───── Data in this exercise
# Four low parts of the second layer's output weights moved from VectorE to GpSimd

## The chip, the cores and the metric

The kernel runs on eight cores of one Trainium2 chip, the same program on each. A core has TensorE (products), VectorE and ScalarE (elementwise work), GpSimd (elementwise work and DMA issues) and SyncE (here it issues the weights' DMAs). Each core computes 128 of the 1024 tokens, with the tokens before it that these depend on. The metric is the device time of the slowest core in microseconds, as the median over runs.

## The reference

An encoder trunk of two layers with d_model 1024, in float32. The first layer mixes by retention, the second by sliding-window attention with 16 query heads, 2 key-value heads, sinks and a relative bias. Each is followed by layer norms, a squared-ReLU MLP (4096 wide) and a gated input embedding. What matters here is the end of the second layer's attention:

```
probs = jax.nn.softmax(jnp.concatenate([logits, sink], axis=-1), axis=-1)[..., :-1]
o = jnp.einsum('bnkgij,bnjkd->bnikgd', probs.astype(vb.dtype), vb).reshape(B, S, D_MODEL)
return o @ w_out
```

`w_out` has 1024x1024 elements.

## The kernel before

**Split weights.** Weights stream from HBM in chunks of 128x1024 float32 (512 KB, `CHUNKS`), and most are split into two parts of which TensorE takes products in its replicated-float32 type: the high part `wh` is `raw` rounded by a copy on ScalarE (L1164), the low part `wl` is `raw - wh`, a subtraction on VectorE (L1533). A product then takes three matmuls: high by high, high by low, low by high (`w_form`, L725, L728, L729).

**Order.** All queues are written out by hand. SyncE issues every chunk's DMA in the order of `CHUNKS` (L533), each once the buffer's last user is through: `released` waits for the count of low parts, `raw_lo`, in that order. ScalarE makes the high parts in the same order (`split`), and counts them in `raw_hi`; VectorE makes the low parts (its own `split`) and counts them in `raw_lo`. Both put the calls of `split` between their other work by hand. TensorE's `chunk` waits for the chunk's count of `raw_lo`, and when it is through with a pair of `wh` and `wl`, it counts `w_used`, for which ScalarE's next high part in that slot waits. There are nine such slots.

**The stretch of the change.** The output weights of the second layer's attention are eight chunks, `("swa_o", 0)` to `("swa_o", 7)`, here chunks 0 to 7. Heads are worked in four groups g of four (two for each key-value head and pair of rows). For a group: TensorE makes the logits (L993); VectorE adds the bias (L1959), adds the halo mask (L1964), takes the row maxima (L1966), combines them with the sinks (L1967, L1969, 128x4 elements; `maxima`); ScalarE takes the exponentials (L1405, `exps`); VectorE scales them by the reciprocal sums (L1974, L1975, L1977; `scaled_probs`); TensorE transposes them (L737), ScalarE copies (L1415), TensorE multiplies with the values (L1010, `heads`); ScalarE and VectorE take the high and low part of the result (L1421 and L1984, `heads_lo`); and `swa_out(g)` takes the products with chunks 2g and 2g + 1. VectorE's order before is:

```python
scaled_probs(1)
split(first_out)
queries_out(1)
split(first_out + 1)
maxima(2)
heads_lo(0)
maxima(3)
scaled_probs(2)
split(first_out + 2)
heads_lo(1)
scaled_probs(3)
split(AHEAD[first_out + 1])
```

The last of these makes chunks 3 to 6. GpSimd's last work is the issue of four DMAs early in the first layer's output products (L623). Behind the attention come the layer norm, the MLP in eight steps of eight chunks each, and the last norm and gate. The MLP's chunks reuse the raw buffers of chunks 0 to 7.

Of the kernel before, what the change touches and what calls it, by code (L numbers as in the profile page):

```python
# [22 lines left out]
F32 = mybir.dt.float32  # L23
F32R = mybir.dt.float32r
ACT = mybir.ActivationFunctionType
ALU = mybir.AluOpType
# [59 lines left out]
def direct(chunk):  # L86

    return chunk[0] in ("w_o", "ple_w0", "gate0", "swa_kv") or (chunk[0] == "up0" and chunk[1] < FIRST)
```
──────────
__Work to be completed__: The lines to return are those in the records above that hold the word "same".

__Response area__:
The kernel runs on eight cores of one Trainium2 chip, the same program on each. A core has TensorE (products), VectorE and ScalarE (elementwise work), GpSimd (elementwise work and DMA issues) and SyncE (here it issues the weights' DMAs). Each core computes 128 of the 1024 tokens, with the tokens before it that these depend on. The metric is the device time of the slowest core in microseconds, as the median over runs.
**Order.** All queues are written out by hand. SyncE issues every chunk's DMA in the order of `CHUNKS` (L533), each once the buffer's last user is through: `released` waits for the count of low parts, `raw_lo`, in that order. ScalarE makes the high parts in the same order (`split`), and counts them in `raw_hi`; VectorE makes the low parts (its own `split`) and counts them in `raw_lo`. Both put the calls of `split` between their other work by hand. TensorE's `chunk` waits for the chunk's count of `raw_lo`, and when it is through with a pair of `wh` and `wl`, it counts `w_used`, for which ScalarE's next high part in that slot waits. There are nine such slots.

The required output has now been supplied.